• Work order:
When a line below contains the word "write", copy that line.

+--

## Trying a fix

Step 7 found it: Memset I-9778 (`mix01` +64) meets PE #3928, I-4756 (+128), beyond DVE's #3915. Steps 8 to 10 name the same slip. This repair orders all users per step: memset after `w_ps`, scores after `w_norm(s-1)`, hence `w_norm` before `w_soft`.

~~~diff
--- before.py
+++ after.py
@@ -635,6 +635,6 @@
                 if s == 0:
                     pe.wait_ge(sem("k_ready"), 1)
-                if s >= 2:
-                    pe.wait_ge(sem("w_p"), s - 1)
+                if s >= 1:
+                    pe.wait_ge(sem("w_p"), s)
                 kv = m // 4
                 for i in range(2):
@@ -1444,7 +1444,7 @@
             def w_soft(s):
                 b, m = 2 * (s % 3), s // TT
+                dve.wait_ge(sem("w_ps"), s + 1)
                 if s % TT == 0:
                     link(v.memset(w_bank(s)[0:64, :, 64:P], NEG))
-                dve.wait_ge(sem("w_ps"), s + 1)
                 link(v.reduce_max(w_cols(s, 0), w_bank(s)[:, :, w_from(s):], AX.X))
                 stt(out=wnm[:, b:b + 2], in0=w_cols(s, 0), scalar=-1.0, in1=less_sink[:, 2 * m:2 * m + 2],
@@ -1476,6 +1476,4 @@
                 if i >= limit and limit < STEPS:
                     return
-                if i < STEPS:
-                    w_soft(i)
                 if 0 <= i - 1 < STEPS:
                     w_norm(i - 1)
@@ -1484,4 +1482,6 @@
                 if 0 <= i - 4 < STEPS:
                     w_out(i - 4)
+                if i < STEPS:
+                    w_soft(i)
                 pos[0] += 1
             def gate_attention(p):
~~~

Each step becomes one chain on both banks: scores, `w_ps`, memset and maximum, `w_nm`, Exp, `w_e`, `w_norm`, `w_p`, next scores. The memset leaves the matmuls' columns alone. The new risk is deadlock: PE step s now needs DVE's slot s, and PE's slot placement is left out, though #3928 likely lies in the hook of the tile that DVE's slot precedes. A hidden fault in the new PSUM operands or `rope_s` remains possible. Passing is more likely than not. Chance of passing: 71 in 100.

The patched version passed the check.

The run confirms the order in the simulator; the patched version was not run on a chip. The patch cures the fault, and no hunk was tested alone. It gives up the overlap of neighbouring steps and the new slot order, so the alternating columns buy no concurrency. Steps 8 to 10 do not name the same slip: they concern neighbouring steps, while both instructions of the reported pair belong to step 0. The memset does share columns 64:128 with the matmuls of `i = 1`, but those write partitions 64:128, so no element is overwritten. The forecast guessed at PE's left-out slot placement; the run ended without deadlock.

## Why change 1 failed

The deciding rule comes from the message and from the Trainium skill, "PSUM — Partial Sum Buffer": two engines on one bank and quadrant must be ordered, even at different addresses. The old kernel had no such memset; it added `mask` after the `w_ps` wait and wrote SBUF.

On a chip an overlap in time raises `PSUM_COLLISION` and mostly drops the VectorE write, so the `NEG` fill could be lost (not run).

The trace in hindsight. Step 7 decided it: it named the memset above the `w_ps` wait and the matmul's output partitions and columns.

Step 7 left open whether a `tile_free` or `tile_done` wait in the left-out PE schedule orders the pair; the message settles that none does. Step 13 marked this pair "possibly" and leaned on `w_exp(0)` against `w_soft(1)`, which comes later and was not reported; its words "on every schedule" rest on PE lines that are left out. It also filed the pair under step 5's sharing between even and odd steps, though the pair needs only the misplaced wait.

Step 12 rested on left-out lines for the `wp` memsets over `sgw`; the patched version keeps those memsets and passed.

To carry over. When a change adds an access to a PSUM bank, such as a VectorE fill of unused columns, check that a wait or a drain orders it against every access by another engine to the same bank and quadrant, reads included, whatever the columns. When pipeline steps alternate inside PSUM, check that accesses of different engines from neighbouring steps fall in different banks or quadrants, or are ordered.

+--

• Problem solution:
The run confirms the order in the simulator; the patched version was not run on a chip. The patch cures the fault, and no hunk was tested alone. It gives up the overlap of neighbouring steps and the new slot order, so the alternating columns buy no concurrency. Steps 8 to 10 do not name the same slip: they concern neighbouring steps, while both instructions of the reported pair belong to step 0. The memset does share columns 64:128 with the matmuls of `i = 1`, but those write partitions 64:128, so no element is overwritten. The forecast guessed at PE's left-out slot placement; the run ended without deadlock.
On a chip an overlap in time raises `PSUM_COLLISION` and mostly drops the VectorE write, so the `NEG` fill could be lost (not run).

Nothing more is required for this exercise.